Data records:
-*-
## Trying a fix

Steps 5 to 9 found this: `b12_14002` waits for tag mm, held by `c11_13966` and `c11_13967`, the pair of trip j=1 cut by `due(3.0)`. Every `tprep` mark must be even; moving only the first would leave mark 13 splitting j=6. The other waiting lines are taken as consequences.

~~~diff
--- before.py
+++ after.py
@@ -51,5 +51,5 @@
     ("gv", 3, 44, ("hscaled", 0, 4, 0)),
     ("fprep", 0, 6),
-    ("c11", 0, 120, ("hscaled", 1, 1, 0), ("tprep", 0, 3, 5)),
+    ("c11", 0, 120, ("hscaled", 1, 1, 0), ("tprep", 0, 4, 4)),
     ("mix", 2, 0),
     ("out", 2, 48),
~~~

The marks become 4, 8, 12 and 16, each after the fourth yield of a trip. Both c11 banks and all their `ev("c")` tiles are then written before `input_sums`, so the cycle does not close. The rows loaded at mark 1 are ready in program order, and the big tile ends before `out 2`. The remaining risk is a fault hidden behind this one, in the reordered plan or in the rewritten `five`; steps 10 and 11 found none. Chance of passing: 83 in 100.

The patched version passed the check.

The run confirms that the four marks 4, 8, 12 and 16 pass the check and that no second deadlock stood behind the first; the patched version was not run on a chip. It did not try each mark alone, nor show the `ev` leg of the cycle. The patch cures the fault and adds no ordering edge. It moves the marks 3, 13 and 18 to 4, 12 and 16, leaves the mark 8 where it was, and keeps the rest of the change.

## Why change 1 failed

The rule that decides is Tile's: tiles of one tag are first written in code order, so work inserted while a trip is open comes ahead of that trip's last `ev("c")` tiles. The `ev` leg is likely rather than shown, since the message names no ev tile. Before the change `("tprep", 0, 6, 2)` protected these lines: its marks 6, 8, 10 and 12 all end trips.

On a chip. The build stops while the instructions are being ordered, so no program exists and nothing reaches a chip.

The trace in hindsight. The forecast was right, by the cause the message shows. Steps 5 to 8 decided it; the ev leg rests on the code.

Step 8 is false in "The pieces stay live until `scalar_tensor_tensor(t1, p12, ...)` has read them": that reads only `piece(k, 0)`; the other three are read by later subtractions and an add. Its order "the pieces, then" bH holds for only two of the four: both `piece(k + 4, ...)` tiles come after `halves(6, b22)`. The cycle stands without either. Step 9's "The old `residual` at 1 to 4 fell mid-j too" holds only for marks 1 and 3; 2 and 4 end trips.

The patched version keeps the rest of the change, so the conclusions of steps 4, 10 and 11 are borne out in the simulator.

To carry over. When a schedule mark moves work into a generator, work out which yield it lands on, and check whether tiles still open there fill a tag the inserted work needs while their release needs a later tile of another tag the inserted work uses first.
-*-
What to produce
Would you transcribe the entries above exactly as they appear?

Result of the task
## Trying a fix

Steps 5 to 9 found this: `b12_14002` waits for tag mm, held by `c11_13966` and `c11_13967`, the pair of trip j=1 cut by `due(3.0)`. Every `tprep` mark must be even; moving only the first would leave mark 13 splitting j=6. The other waiting lines are taken as consequences.

~~~diff
--- before.py
+++ after.py
@@ -51,5 +51,5 @@
     ("gv", 3, 44, ("hscaled", 0, 4, 0)),
     ("fprep", 0, 6),
-    ("c11", 0, 120, ("hscaled", 1, 1, 0), ("tprep", 0, 3, 5)),
+    ("c11", 0, 120, ("hscaled", 1, 1, 0), ("tprep", 0, 4, 4)),
     ("mix", 2, 0),
     ("out", 2, 48),
~~~

The marks become 4, 8, 12 and 16, each after the fourth yield of a trip. Both c11 banks and all their `ev("c")` tiles are then written before `input_sums`, so the cycle does not close. The rows loaded at mark 1 are ready in program order, and the big tile ends before `out 2`. The remaining risk is a fault hidden behind this one, in the reordered plan or in the rewritten `five`; steps 10 and 11 found none. Chance of passing: 83 in 100.

The patched version passed the check.

The run confirms that the four marks 4, 8, 12 and 16 pass the check and that no second deadlock stood behind the first; the patched version was not run on a chip. It did not try each mark alone, nor show the `ev` leg of the cycle. The patch cures the fault and adds no ordering edge. It moves the marks 3, 13 and 18 to 4, 12 and 16, leaves the mark 8 where it was, and keeps the rest of the change.

## Why change 1 failed

The rule that decides is Tile's: tiles of one tag are first written in code order, so work inserted while a trip is open comes ahead of that trip's last `ev("c")` tiles. The `ev` leg is likely rather than shown, since the message names no ev tile. Before the change `("tprep", 0, 6, 2)` protected these lines: its marks 6, 8, 10 and 12 all end trips.

On a chip. The build stops while the instructions are being ordered, so no program exists and nothing reaches a chip.

The trace in hindsight. The forecast was right, by the cause the message shows. Steps 5 to 8 decided it; the ev leg rests on the code.

Step 8 is false in "The pieces stay live until `scalar_tensor_tensor(t1, p12, ...)` has read them": that reads only `piece(k, 0)`; the other three are read by later subtractions and an add. Its order "the pieces, then" bH holds for only two of the four: both `piece(k + 4, ...)` tiles come after `halves(6, b22)`. The cycle stands without either. Step 9's "The old `residual` at 1 to 4 fell mid-j too" holds only for marks 1 and 3; 2 and 4 end trips.

The patched version keeps the rest of the change, so the conclusions of steps 4, 10 and 11 are borne out in the simulator.

To carry over. When a schedule mark moves work into a generator, work out which yield it lands on, and check whether tiles still open there fill a tag the inserted work needs while their release needs a later tile of another tag the inserted work uses first.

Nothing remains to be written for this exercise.